GOAL OF THE EXERCISE
Beginning with the first line and ending with the one containing "RMS_EPS = 1e-6", copy the lines of the listing below exactly; omit everything else.
*** Block opens ***
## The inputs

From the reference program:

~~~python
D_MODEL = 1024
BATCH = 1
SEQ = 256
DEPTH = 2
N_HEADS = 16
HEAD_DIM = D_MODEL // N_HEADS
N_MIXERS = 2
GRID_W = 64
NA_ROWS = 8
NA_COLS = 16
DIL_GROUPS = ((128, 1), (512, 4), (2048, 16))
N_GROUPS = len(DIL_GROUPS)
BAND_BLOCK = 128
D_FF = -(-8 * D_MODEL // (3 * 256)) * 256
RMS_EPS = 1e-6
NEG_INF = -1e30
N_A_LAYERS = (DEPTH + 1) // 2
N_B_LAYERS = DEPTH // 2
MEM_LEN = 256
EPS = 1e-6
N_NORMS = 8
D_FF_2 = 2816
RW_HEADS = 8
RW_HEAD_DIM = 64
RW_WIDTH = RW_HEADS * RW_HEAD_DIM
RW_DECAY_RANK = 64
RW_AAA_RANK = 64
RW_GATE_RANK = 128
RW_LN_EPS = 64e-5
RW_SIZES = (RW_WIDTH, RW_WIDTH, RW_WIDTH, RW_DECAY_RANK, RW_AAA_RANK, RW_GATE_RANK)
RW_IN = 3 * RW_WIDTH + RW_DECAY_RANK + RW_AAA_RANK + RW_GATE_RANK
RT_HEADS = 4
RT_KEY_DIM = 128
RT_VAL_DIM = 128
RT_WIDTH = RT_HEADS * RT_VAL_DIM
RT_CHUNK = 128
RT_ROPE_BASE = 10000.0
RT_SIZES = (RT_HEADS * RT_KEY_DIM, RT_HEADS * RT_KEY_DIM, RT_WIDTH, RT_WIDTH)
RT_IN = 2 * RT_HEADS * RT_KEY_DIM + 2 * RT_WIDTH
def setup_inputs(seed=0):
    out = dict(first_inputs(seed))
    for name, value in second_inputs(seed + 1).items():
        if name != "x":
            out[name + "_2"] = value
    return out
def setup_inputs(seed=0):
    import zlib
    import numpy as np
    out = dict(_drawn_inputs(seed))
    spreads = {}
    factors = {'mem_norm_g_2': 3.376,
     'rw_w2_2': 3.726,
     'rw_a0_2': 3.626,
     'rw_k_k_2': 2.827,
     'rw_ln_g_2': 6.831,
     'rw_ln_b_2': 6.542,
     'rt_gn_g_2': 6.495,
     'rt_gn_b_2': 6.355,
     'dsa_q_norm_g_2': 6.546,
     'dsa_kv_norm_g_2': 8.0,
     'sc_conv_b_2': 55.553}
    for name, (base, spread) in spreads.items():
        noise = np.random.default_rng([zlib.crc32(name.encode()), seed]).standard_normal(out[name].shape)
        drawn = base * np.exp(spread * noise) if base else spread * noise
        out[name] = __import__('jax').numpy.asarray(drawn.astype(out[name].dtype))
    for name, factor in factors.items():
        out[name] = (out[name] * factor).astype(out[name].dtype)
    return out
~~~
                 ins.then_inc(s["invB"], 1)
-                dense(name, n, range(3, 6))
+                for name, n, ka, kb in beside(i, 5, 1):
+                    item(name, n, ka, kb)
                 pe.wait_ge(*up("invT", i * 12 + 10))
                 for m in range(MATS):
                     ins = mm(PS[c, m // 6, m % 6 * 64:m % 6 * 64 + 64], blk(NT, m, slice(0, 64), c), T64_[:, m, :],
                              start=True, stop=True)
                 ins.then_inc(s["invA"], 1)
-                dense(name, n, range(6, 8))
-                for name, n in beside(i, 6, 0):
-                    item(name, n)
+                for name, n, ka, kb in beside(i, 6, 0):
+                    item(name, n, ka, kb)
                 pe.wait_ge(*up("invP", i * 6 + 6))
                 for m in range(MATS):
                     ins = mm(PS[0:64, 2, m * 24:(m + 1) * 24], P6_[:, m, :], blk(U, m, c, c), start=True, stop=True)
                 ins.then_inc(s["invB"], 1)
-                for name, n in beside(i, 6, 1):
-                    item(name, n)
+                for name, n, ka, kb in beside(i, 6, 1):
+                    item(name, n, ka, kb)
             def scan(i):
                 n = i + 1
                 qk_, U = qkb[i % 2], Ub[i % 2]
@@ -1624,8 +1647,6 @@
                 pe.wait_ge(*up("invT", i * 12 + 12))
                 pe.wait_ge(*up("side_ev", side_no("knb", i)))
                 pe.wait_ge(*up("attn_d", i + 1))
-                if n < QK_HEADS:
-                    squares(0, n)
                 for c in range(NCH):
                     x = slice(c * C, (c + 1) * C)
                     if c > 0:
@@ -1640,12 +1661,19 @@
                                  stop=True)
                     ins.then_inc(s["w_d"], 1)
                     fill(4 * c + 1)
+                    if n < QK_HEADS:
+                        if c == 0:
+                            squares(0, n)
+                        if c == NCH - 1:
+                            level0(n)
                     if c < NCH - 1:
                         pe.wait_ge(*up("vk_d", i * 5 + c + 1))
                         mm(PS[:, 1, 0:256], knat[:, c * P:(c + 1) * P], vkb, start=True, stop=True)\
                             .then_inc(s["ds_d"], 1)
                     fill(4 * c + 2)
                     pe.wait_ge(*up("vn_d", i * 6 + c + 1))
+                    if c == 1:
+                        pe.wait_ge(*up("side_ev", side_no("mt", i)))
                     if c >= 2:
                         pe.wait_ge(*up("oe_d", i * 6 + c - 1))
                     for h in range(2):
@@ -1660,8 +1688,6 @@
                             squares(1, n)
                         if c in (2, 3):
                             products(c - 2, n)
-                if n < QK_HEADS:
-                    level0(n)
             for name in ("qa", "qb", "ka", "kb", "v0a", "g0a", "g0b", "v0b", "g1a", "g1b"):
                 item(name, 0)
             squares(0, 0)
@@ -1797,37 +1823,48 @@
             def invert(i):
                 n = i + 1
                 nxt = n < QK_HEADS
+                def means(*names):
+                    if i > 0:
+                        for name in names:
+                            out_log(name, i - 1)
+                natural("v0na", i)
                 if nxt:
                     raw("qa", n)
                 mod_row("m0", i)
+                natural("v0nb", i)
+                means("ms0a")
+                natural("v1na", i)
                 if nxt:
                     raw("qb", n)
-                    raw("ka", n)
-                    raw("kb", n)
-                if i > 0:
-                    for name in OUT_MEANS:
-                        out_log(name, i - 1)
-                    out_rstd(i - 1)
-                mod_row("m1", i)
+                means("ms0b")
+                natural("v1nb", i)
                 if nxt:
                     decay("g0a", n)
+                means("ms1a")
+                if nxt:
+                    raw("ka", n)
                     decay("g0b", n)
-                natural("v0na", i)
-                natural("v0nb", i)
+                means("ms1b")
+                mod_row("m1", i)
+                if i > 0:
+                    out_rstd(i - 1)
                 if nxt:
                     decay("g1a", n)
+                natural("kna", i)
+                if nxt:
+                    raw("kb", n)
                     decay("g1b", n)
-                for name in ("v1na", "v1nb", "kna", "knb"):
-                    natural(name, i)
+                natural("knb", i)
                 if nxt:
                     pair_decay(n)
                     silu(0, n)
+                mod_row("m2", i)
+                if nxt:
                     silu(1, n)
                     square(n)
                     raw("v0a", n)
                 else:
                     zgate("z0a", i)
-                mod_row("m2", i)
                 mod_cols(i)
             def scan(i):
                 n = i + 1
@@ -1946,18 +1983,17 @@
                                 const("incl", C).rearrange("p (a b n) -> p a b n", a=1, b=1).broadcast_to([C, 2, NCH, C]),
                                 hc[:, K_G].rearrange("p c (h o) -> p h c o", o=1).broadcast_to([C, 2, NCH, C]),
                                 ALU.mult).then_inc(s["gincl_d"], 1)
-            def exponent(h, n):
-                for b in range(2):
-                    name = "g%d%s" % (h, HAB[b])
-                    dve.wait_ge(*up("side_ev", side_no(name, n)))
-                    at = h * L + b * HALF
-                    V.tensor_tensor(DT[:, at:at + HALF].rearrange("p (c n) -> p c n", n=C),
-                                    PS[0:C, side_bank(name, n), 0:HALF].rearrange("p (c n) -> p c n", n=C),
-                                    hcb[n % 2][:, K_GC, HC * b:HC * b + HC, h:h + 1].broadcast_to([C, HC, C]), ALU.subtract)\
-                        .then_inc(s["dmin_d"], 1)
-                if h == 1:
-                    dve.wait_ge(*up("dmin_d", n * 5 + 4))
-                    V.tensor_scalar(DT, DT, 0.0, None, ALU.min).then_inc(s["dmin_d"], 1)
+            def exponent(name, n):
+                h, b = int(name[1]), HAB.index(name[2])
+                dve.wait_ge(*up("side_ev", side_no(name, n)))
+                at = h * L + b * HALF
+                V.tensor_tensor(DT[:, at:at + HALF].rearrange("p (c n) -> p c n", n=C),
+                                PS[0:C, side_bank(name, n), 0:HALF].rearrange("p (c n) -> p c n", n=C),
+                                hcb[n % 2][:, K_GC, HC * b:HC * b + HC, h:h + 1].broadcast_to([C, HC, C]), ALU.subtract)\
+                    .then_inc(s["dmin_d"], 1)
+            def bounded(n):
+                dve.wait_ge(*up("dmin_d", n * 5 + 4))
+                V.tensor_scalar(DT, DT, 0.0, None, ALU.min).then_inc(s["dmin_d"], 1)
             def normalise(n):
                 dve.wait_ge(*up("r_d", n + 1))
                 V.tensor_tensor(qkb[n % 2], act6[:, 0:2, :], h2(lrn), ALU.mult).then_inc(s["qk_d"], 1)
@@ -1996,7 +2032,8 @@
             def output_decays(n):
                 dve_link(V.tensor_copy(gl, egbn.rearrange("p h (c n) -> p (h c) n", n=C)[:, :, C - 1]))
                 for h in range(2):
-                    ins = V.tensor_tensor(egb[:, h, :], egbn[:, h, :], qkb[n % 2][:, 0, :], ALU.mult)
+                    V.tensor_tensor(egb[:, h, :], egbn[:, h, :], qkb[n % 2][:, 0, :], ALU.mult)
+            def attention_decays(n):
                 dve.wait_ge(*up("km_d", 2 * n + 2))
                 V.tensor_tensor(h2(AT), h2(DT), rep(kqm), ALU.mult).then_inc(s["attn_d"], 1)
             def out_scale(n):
*** Block closes ***
SOLUTION FOR THIS EXERCISE
## The inputs

From the reference program:

~~~python
D_MODEL = 1024
BATCH = 1
SEQ = 256
DEPTH = 2
N_HEADS = 16
HEAD_DIM = D_MODEL // N_HEADS
N_MIXERS = 2
GRID_W = 64
NA_ROWS = 8
NA_COLS = 16
DIL_GROUPS = ((128, 1), (512, 4), (2048, 16))
N_GROUPS = len(DIL_GROUPS)
BAND_BLOCK = 128
D_FF = -(-8 * D_MODEL // (3 * 256)) * 256
RMS_EPS = 1e-6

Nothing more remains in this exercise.